- _DATA TO PROCESS_:
#####

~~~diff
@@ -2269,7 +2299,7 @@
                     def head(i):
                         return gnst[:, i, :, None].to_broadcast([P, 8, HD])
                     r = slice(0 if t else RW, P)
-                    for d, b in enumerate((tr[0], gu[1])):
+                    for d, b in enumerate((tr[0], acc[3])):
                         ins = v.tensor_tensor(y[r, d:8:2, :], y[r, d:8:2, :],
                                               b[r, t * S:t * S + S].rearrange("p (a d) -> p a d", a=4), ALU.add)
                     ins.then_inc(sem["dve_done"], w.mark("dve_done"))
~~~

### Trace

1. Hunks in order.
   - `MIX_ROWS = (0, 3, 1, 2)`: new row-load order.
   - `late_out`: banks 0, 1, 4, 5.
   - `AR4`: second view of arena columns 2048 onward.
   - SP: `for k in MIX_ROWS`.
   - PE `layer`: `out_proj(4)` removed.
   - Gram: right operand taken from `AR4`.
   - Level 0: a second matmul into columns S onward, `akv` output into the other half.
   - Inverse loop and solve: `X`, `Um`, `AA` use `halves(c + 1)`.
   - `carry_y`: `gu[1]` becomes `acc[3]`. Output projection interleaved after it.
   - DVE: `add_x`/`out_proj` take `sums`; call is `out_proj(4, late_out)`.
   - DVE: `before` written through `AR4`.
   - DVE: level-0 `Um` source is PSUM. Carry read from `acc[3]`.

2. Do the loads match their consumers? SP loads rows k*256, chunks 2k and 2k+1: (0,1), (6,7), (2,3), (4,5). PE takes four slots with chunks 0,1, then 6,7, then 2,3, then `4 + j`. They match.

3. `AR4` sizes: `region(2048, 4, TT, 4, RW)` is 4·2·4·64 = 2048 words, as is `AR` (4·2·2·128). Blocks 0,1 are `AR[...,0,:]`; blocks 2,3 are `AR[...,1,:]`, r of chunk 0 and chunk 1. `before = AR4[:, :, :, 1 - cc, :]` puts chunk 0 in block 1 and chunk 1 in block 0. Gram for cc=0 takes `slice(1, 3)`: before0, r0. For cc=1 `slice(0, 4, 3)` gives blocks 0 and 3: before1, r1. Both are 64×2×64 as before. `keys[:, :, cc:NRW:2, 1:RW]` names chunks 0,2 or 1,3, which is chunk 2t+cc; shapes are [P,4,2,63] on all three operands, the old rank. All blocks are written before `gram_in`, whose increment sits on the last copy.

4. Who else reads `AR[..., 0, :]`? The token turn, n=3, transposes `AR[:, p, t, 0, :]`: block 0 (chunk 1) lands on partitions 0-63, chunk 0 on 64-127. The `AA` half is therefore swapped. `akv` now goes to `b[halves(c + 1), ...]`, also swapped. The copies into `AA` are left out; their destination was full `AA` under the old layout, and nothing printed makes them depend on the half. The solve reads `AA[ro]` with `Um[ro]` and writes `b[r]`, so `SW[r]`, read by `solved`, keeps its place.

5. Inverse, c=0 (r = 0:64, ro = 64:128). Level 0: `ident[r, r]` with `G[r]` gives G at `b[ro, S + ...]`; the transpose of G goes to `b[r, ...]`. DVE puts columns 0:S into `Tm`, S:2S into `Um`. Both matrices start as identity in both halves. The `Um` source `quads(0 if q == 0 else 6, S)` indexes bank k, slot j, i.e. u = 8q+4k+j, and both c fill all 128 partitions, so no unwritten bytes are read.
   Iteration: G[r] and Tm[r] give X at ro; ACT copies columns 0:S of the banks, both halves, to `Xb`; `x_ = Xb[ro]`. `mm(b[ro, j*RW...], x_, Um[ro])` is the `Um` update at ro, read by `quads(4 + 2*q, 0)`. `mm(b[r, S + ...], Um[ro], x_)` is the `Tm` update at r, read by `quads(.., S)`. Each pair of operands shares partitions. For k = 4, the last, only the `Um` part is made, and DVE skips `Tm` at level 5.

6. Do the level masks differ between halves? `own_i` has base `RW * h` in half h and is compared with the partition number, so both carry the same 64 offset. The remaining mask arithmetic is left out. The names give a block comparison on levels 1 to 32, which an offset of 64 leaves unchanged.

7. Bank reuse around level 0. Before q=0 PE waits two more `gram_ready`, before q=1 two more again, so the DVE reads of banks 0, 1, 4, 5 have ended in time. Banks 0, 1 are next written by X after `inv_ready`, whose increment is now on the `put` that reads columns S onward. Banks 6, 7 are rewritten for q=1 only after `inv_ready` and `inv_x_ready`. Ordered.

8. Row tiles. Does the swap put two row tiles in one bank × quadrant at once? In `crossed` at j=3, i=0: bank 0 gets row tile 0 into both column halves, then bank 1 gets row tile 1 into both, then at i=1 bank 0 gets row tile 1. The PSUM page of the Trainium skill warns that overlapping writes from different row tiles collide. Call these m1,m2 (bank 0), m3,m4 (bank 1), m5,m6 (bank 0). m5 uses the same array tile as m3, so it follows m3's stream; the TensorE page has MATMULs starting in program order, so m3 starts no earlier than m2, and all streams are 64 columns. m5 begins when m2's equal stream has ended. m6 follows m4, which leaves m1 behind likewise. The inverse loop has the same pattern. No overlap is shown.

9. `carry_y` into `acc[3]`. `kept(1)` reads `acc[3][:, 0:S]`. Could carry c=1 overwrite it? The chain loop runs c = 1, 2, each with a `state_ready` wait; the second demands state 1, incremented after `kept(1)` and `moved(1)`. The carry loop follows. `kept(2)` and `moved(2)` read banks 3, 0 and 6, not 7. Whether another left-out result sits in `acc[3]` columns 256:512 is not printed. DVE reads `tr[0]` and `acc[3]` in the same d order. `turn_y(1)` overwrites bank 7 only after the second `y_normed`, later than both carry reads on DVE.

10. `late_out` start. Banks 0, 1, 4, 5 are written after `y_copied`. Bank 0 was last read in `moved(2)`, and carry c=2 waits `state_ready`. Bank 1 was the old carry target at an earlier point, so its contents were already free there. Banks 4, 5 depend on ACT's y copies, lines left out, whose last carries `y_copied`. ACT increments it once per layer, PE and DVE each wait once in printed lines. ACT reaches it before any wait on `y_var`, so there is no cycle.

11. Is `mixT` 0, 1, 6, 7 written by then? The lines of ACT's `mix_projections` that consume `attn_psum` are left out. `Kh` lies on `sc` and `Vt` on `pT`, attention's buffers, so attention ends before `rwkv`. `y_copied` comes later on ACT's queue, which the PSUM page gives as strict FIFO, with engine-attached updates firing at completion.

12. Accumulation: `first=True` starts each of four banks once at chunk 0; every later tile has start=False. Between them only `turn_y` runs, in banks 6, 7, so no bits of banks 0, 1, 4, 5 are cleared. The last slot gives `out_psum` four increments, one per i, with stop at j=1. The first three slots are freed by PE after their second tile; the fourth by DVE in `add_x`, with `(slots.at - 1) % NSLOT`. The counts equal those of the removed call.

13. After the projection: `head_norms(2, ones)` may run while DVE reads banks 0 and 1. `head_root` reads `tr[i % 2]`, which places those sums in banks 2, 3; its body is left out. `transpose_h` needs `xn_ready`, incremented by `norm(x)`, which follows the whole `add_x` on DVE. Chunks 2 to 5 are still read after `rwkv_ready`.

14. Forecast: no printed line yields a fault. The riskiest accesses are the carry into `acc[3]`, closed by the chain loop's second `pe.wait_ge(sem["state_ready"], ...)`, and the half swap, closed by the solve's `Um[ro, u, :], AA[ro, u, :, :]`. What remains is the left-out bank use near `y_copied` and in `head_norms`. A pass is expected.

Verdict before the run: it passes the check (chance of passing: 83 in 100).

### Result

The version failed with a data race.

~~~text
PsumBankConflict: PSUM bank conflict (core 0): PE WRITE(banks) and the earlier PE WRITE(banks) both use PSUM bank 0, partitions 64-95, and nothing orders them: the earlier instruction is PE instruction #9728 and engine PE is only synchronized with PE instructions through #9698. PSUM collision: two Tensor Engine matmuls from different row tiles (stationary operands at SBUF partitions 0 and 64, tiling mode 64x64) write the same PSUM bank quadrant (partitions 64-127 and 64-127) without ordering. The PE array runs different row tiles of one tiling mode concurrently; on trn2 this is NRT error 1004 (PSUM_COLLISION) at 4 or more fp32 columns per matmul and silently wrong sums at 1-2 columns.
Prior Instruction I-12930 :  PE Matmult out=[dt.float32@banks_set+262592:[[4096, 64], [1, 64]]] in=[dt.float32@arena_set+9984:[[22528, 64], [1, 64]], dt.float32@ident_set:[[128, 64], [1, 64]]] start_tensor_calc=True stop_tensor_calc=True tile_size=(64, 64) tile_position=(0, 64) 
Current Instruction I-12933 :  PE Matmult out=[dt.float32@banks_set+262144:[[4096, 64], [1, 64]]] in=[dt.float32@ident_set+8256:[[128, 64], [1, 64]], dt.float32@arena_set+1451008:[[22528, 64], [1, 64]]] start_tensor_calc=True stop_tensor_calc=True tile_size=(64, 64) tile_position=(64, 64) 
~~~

#####

- _DIRECTIONS_: From the data above, count the lines where "waits" occurs and give that figure and nothing else.

- _EXERCISE OUTPUT_: 2